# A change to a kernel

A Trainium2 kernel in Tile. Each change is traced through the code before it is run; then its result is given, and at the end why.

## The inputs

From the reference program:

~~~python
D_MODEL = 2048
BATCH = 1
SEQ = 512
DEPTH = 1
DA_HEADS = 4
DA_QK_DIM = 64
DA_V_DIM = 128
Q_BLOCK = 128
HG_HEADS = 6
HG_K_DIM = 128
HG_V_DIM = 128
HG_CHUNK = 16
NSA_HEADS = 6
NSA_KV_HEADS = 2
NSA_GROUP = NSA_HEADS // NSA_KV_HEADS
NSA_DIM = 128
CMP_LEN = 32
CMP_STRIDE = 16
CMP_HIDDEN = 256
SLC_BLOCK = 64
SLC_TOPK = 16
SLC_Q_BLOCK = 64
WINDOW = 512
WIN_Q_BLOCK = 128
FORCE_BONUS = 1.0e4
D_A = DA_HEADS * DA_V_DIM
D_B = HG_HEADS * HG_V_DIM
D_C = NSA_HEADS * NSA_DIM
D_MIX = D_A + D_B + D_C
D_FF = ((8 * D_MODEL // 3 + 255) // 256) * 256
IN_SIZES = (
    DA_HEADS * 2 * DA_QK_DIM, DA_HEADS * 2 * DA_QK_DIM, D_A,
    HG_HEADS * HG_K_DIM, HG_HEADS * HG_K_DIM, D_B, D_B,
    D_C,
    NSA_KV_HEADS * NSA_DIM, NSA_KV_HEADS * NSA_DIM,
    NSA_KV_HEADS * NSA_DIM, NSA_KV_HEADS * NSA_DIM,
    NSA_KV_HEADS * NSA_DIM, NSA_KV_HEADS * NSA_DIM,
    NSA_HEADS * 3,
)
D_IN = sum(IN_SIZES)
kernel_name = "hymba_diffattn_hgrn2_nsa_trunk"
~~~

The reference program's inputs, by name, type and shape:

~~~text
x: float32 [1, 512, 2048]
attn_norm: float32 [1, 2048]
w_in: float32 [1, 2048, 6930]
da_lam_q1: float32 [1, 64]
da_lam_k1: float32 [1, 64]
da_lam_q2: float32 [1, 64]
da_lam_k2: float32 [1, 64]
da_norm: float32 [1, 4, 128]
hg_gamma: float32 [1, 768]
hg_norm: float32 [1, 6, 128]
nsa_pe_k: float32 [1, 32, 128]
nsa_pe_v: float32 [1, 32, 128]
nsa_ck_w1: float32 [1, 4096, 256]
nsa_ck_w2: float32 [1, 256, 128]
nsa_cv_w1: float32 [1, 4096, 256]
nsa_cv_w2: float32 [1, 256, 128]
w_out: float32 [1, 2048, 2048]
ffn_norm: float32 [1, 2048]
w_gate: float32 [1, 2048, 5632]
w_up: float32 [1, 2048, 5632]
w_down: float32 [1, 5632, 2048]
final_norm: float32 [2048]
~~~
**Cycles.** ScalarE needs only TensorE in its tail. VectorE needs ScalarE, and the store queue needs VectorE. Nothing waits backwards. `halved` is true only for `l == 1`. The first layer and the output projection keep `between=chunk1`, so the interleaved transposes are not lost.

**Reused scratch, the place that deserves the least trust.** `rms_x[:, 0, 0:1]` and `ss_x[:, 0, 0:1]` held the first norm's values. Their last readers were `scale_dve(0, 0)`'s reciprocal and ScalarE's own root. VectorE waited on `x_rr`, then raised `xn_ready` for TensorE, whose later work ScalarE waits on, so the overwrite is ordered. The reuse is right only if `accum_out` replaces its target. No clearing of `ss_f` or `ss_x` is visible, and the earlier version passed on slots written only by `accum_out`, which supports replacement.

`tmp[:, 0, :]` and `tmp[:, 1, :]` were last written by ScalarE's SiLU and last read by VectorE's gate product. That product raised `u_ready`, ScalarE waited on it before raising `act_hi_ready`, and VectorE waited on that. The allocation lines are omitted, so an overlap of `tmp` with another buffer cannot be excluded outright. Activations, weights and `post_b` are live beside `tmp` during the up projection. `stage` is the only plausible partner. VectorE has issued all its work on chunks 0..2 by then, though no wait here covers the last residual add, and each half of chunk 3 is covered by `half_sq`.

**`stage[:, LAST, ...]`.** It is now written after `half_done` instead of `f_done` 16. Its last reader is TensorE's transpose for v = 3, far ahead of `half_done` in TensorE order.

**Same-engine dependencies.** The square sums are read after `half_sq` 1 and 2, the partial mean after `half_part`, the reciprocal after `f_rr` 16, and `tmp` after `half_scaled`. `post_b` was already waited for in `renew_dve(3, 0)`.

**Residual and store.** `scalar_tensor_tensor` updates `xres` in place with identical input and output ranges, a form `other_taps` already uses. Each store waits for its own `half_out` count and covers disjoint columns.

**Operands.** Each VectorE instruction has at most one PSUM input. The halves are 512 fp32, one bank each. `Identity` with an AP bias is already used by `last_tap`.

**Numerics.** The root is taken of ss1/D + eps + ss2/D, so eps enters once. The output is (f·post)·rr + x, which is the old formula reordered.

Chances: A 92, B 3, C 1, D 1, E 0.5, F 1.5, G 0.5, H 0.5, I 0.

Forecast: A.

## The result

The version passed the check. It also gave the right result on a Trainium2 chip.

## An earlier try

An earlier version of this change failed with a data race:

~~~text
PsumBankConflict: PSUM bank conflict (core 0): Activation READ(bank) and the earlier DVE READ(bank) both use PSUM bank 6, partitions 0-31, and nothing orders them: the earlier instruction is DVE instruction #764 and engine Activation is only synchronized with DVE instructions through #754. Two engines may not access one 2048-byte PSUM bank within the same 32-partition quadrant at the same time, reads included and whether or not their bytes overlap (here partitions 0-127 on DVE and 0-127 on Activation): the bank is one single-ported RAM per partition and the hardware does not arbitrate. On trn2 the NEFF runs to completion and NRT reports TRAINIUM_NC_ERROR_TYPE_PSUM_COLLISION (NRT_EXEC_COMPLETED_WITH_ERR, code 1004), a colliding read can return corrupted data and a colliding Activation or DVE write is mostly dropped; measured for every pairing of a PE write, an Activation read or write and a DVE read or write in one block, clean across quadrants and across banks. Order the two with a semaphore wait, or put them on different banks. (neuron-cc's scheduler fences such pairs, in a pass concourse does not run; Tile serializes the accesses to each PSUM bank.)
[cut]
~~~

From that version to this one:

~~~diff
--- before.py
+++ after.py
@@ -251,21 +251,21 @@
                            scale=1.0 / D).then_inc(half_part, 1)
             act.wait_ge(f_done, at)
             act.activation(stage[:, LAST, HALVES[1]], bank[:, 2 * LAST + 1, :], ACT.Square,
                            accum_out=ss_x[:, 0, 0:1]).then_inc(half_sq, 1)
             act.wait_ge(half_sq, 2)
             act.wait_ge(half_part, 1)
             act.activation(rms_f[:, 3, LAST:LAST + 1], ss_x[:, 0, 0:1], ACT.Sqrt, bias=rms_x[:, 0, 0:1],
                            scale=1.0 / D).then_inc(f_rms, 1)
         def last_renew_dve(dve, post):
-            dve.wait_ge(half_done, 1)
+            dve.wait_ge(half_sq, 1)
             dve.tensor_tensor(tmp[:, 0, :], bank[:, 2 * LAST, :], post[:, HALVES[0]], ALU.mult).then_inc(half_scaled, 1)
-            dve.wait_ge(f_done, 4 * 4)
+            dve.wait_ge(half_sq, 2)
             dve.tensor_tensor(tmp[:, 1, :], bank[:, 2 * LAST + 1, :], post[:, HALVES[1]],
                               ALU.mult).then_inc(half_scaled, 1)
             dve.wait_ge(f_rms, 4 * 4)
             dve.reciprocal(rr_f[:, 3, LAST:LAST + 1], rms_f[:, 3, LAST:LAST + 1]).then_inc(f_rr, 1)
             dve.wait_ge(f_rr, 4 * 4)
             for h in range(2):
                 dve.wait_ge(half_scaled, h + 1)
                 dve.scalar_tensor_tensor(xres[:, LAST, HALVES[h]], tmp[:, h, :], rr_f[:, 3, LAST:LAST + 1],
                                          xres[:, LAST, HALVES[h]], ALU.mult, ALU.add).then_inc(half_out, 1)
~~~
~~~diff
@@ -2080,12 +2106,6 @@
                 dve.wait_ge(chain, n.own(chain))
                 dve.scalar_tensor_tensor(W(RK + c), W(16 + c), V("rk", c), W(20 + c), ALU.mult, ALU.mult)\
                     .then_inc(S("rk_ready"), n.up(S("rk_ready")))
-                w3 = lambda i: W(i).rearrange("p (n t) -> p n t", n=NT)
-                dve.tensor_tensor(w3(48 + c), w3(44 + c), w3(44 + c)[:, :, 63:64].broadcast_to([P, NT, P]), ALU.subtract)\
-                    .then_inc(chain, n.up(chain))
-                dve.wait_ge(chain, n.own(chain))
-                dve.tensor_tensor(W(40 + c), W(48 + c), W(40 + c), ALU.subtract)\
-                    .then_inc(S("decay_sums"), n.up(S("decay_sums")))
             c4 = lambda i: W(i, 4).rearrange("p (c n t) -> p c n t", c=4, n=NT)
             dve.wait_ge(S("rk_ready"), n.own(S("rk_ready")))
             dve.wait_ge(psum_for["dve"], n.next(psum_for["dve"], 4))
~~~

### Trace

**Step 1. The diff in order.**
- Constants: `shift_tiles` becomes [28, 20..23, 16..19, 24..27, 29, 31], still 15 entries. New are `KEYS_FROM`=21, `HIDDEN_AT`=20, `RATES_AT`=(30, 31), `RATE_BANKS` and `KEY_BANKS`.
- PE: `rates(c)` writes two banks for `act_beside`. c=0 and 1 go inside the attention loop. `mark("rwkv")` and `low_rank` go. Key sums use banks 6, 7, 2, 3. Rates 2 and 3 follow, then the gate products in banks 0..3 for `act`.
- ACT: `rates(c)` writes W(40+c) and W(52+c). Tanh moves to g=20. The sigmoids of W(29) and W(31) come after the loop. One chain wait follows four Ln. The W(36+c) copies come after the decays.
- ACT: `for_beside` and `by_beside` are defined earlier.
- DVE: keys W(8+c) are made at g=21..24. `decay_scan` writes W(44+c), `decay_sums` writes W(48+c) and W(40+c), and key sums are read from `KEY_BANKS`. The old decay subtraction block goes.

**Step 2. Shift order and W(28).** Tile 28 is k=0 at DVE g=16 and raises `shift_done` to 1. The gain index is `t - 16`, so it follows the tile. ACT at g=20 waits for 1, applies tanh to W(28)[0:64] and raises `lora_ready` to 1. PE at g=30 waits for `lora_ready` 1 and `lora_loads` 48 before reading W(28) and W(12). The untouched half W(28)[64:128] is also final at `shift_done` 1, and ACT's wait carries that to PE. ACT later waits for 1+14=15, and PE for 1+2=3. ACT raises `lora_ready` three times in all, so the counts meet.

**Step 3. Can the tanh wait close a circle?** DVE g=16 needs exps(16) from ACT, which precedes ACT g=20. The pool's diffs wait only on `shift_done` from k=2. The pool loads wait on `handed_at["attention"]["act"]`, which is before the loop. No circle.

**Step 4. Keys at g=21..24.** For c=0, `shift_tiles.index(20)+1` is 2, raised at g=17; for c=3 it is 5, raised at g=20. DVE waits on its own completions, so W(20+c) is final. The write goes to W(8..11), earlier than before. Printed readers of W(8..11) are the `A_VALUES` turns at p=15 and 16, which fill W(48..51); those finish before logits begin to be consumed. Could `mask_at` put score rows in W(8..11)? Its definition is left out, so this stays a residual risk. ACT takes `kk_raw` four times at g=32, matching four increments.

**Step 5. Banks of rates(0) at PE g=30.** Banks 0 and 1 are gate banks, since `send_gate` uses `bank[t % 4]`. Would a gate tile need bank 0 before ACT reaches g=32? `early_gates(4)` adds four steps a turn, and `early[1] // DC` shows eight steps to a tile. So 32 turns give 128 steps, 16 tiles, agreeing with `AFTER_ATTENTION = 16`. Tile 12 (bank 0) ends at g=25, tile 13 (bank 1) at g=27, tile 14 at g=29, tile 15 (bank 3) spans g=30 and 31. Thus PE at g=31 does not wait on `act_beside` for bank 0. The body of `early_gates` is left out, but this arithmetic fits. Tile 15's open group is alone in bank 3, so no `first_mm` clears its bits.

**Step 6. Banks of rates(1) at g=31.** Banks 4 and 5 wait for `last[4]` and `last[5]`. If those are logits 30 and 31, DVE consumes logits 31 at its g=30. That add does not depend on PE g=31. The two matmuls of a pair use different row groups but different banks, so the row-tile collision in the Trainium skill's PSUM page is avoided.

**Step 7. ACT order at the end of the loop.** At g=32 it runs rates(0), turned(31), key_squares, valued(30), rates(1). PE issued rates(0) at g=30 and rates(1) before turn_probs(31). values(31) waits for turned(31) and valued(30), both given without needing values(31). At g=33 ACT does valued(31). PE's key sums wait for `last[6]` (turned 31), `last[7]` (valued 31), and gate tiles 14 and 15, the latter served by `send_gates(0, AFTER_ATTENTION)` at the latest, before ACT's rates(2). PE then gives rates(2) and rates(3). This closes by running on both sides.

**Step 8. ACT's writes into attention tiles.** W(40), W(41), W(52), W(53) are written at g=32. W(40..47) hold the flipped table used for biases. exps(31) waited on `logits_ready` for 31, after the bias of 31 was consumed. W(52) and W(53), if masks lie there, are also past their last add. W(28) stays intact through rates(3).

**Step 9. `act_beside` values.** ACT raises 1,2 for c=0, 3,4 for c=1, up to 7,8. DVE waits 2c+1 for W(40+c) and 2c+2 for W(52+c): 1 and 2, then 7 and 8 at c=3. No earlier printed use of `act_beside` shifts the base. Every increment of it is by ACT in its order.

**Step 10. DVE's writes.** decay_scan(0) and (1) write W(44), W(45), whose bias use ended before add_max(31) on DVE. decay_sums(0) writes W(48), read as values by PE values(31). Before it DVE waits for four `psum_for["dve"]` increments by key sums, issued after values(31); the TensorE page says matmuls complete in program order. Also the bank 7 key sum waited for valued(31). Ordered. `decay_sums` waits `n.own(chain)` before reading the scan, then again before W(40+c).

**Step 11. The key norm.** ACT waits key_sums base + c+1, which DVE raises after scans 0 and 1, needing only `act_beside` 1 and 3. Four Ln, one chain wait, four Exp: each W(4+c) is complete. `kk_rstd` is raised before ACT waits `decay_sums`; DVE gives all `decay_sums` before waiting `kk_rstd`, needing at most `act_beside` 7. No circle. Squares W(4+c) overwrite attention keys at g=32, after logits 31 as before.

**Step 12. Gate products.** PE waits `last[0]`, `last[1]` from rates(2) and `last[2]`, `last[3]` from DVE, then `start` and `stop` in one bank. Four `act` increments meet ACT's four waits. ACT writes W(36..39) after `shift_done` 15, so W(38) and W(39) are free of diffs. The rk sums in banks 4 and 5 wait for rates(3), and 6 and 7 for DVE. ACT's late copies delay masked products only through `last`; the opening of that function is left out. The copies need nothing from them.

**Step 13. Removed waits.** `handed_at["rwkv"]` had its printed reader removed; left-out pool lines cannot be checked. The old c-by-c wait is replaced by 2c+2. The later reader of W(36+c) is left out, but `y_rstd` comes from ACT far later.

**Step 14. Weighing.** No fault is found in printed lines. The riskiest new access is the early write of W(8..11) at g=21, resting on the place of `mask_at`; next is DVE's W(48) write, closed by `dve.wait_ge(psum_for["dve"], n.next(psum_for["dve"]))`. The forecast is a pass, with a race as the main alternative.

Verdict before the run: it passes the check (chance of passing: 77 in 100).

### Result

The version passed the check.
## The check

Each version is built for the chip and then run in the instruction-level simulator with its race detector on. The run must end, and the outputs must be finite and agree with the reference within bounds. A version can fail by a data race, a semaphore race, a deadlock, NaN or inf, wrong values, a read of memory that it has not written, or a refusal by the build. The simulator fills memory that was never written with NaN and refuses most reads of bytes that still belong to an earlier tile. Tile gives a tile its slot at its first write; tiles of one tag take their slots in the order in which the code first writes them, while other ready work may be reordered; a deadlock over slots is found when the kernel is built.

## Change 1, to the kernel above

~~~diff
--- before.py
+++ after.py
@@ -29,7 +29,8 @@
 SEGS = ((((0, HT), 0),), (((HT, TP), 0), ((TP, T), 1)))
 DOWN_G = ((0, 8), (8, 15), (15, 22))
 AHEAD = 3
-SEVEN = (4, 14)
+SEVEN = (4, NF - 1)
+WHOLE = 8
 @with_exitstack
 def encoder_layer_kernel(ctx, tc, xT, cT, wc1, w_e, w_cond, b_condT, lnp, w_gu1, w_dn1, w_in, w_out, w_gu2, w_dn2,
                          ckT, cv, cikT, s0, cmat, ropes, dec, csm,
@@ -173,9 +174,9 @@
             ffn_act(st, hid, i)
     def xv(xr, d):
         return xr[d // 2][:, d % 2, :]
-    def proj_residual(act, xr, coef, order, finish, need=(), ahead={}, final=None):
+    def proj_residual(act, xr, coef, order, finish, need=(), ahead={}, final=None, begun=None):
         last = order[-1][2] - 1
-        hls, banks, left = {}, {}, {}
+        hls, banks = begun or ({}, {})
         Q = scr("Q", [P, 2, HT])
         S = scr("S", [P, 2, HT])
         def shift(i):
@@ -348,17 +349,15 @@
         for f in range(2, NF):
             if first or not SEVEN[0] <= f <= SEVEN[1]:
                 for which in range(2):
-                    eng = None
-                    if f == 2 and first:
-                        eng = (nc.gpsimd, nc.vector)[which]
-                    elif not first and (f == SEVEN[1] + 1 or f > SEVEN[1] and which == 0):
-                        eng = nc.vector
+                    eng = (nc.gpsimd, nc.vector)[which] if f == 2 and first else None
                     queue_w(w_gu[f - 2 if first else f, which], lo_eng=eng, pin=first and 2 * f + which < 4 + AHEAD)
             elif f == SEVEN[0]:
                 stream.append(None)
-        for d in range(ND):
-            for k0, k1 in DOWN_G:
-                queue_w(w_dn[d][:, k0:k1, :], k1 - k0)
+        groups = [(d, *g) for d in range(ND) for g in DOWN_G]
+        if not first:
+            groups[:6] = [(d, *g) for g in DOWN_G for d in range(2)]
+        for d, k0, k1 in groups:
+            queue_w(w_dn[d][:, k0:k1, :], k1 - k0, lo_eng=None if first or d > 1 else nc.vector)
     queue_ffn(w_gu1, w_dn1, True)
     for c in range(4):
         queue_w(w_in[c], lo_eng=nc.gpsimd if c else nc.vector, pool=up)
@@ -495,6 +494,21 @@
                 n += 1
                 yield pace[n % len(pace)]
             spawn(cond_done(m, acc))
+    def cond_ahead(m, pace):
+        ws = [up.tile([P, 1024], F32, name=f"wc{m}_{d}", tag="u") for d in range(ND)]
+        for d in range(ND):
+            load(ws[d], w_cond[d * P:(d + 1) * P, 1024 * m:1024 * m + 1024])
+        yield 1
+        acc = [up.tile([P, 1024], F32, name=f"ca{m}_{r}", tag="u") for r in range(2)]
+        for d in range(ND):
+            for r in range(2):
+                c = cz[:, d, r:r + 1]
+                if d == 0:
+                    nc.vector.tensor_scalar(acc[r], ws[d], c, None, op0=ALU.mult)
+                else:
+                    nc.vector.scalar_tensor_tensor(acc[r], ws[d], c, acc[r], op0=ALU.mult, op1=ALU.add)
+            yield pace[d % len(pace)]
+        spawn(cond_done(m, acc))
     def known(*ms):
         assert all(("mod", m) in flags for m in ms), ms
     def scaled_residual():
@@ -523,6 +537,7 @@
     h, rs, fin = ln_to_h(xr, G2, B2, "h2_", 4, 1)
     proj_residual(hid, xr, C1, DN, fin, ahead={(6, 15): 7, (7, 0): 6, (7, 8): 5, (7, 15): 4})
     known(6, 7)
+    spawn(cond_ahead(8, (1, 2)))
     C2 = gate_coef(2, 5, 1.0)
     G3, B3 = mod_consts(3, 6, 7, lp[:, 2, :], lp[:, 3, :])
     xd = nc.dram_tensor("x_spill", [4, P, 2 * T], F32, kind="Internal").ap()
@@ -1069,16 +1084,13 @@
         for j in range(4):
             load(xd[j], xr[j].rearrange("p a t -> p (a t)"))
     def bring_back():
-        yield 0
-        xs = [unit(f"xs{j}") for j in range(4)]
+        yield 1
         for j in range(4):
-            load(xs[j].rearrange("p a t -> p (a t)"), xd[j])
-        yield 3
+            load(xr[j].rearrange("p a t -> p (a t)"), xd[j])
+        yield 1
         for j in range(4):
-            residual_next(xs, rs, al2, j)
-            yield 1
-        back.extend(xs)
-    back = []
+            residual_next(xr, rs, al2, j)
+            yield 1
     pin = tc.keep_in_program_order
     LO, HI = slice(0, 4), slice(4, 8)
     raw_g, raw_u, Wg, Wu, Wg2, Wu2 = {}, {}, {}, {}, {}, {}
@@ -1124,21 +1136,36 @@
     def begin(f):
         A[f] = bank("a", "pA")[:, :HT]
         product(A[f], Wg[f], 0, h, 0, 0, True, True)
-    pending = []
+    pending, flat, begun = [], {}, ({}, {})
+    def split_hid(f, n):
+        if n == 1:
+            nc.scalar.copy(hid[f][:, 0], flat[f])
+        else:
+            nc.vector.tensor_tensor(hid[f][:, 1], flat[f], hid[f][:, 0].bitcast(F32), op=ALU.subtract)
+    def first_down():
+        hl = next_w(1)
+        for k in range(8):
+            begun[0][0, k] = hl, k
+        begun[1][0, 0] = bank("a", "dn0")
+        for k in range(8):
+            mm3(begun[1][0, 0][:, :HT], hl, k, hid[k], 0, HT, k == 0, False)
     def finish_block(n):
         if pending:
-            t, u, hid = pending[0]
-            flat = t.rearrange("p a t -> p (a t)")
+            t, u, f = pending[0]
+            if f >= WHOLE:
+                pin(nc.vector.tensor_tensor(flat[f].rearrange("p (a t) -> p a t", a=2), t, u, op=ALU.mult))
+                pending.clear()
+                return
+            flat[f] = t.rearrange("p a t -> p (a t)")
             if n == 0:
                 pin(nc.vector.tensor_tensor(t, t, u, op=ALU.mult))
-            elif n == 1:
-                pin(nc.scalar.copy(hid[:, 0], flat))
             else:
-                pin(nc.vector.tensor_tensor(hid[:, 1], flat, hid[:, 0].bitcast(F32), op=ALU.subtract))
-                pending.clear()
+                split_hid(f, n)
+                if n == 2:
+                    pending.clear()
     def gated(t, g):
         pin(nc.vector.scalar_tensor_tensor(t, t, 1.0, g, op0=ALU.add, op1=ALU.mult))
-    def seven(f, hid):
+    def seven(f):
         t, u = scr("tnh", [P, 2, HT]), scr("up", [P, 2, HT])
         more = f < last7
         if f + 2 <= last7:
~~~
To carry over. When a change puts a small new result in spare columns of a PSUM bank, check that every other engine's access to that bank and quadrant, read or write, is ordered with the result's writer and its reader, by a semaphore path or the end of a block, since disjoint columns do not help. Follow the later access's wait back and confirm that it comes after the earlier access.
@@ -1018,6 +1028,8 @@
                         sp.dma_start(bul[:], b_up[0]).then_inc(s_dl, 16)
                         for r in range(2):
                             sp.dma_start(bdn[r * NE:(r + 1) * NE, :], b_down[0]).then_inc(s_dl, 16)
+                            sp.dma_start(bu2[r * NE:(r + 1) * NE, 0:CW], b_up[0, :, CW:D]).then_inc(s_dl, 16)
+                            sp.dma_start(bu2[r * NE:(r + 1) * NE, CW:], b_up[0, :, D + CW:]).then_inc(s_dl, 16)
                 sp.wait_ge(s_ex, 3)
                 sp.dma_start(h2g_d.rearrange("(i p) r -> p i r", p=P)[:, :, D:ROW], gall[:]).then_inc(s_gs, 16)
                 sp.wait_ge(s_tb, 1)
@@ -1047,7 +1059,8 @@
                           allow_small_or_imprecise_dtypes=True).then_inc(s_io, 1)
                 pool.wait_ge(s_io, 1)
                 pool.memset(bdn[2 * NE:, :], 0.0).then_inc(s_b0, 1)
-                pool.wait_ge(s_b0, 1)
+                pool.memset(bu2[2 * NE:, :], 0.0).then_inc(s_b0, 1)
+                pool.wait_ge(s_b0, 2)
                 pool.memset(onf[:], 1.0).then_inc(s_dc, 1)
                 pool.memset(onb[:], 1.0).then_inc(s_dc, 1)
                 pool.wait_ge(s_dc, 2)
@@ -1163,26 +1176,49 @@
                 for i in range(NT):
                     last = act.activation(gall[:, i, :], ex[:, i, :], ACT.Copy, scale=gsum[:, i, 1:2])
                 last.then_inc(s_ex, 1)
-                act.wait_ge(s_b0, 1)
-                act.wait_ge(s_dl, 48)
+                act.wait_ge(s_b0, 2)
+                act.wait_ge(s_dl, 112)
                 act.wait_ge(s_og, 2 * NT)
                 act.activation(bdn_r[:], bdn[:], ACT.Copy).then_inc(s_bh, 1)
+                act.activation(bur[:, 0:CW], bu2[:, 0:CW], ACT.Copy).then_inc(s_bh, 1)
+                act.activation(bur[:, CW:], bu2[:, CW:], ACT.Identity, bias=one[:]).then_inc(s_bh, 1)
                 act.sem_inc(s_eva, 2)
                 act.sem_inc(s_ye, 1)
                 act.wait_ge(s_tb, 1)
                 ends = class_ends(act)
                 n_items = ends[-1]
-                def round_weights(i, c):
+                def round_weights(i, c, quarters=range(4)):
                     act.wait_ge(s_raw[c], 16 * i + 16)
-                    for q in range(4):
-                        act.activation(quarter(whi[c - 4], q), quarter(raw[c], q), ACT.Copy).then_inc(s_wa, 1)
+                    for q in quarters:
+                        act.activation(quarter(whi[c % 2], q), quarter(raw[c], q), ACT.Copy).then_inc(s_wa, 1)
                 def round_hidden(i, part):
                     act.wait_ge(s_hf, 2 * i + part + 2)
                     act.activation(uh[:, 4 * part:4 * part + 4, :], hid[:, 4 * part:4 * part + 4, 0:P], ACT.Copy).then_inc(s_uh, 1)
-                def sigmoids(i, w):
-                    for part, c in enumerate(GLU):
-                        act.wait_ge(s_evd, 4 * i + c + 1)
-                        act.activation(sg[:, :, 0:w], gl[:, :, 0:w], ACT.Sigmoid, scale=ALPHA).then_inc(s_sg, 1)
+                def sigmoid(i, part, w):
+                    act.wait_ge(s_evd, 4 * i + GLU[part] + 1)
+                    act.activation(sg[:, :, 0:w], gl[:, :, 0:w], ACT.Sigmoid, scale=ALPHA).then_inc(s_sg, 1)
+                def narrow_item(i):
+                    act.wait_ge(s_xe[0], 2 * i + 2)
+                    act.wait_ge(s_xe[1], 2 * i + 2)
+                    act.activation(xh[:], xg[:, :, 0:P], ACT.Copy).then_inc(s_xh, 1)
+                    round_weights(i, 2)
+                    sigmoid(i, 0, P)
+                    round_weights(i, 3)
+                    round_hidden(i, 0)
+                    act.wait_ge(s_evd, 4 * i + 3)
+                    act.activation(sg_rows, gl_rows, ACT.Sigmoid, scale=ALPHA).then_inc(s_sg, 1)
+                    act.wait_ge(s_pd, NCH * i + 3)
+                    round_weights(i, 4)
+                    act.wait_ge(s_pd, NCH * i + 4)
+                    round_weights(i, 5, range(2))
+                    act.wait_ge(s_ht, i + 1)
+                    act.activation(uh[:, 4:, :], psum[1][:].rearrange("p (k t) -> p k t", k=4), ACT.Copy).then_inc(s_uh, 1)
----
> EXERCISE:
Copy out, from the material above, each line where the word "circle" is present.

> PROBLEM SOLUTION:
**Step 3. Can the tanh wait close a circle?** DVE g=16 needs exps(16) from ACT, which precedes ACT g=20. The pool's diffs wait only on `shift_done` from k=2. The pool loads wait on `handed_at["attention"]["act"]`, which is before the loop. No circle.
**Step 11. The key norm.** ACT waits key_sums base + c+1, which DVE raises after scans 0 and 1, needing only `act_beside` 1 and 3. Four Ln, one chain wait, four Exp: each W(4+c) is complete. `kk_rstd` is raised before ACT waits `decay_sums`; DVE gives all `decay_sums` before waiting `kk_rstd`, needing at most `act_beside` 7. No circle. Squares W(4+c) overwrite attention keys at g=32, after logits 31 as before.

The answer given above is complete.